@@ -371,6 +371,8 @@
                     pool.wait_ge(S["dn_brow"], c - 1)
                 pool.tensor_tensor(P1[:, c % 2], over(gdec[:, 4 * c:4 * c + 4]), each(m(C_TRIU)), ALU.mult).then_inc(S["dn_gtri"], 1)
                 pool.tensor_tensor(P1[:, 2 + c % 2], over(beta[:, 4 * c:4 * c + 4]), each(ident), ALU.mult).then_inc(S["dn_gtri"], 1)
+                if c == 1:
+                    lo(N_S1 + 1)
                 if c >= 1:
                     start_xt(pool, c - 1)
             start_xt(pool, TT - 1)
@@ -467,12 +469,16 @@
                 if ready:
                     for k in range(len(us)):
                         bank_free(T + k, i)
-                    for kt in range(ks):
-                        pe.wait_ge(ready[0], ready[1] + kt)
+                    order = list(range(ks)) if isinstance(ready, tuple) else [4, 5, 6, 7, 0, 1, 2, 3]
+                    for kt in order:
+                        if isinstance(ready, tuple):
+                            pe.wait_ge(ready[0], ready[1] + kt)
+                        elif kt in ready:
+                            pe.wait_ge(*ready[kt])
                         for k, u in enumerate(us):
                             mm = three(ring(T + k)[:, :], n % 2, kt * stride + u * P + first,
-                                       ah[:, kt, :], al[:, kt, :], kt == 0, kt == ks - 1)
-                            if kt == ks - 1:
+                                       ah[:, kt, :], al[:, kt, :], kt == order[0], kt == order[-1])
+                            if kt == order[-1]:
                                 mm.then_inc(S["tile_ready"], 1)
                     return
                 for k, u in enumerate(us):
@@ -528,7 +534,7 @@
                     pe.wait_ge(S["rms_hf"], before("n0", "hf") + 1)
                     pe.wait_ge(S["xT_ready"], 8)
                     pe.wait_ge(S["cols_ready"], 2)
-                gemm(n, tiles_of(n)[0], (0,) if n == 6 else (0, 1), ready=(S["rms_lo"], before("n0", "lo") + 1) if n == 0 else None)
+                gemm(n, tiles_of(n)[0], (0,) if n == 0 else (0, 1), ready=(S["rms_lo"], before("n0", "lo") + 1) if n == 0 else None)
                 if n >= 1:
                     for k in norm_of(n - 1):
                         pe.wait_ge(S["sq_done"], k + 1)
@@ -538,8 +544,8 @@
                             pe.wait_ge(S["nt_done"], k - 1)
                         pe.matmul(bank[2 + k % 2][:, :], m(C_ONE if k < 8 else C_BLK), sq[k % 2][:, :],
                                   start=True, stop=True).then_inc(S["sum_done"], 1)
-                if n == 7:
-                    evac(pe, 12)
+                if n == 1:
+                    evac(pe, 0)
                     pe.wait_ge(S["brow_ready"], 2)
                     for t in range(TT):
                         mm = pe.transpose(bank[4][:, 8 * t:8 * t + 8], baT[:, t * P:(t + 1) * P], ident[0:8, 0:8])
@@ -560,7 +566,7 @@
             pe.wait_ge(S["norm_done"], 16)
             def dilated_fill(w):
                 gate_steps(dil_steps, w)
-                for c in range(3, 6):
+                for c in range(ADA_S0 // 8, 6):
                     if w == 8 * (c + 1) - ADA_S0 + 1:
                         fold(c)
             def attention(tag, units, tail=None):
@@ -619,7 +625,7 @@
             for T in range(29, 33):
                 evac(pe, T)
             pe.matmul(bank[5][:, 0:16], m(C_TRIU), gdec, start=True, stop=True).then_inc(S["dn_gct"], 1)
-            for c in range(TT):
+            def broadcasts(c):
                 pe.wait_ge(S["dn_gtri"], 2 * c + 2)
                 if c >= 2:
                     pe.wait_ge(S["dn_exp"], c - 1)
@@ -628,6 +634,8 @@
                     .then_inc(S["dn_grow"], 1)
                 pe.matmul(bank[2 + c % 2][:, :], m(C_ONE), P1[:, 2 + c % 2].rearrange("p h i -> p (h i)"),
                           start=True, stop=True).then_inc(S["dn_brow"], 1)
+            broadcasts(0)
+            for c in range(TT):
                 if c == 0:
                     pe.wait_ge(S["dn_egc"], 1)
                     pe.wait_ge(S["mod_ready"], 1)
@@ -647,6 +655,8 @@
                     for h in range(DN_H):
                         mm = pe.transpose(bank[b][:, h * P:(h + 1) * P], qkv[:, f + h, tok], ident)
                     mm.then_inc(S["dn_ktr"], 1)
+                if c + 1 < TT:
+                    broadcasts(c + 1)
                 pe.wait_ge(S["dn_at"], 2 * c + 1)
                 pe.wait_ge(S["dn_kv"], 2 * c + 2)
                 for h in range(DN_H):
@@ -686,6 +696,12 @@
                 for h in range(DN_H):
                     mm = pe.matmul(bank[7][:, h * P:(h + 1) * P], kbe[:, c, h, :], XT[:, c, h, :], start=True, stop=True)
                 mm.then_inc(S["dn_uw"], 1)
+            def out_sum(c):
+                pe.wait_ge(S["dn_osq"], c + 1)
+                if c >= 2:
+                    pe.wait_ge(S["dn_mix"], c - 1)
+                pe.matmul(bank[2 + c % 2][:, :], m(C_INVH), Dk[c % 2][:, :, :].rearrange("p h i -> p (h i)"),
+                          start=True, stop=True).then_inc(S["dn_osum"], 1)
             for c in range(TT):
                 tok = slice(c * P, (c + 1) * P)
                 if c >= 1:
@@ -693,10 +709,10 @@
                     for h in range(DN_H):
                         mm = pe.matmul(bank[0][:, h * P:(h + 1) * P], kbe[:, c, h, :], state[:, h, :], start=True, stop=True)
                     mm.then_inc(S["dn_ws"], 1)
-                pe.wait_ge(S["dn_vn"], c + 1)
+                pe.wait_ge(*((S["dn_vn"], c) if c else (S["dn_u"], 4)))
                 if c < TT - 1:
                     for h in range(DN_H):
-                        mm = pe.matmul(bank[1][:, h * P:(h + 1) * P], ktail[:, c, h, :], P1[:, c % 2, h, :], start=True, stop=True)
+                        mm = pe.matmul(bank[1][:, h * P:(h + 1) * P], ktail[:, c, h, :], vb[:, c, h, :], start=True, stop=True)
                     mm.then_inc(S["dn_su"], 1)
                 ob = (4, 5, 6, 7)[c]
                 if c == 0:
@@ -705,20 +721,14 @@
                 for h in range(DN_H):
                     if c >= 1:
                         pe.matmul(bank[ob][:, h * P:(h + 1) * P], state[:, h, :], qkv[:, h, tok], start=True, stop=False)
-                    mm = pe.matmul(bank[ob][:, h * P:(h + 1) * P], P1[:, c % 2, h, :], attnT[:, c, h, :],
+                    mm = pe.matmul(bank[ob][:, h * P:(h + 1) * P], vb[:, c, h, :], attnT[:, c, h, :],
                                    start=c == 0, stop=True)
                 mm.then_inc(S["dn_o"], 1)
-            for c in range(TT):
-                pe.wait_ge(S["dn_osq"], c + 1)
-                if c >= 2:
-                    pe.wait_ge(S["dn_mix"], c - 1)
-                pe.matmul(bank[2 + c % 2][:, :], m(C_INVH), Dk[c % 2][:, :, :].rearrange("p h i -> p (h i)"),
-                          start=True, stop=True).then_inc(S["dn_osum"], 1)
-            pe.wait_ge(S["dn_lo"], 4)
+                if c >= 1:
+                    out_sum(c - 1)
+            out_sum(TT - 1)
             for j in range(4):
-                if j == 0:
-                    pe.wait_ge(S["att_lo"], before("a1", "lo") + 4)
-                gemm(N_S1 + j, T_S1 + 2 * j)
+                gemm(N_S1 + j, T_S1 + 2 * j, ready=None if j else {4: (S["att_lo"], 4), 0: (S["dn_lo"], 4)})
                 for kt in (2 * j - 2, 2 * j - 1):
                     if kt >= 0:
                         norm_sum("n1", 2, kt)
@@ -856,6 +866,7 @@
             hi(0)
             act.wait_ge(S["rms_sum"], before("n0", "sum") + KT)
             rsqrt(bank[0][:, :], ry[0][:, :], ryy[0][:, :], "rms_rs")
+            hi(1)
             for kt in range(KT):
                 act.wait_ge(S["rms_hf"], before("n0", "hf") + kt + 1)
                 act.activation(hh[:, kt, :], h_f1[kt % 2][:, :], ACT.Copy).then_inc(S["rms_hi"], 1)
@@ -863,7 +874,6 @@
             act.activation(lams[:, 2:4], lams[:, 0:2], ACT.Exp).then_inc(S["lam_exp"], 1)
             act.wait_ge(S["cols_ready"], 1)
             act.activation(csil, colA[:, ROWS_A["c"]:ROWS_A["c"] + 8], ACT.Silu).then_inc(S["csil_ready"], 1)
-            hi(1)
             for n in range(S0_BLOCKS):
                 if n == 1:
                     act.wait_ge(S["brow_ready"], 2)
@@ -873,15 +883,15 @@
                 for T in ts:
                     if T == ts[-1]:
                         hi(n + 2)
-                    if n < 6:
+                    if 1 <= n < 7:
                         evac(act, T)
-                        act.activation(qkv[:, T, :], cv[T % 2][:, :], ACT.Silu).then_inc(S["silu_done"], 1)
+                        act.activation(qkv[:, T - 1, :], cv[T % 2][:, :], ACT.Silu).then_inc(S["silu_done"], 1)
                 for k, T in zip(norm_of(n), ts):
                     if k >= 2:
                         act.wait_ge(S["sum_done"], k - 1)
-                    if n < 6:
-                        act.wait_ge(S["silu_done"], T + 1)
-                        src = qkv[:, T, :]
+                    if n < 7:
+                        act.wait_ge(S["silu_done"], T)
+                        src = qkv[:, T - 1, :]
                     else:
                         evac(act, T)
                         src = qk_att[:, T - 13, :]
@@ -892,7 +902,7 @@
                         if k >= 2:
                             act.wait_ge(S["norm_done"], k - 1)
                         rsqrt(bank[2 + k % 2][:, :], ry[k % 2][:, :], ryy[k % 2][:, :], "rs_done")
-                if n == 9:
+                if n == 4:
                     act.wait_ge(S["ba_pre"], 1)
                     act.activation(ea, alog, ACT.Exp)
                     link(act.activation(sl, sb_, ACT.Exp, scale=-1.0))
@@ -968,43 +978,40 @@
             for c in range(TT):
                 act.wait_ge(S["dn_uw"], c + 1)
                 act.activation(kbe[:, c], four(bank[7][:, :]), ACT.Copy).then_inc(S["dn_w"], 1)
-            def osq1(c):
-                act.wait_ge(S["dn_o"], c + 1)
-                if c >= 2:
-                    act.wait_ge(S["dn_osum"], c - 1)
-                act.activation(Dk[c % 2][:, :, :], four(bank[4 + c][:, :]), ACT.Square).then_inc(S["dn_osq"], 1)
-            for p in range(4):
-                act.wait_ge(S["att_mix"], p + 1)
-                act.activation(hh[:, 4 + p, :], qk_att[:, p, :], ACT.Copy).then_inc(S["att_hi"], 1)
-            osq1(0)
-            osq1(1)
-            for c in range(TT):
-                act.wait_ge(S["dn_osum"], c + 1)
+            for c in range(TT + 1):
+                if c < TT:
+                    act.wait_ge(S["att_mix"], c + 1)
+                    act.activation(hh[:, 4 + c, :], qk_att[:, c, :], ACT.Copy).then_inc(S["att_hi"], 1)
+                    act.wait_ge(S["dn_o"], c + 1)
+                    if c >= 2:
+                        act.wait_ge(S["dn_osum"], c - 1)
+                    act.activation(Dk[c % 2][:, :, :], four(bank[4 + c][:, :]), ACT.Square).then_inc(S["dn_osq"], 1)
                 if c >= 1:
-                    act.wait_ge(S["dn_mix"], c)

● ● ● ● ●

REQUIRED WORK:
Scan the entries above and work out how many lines include the word "else"; the reply is that number alone.

ANSWER:
7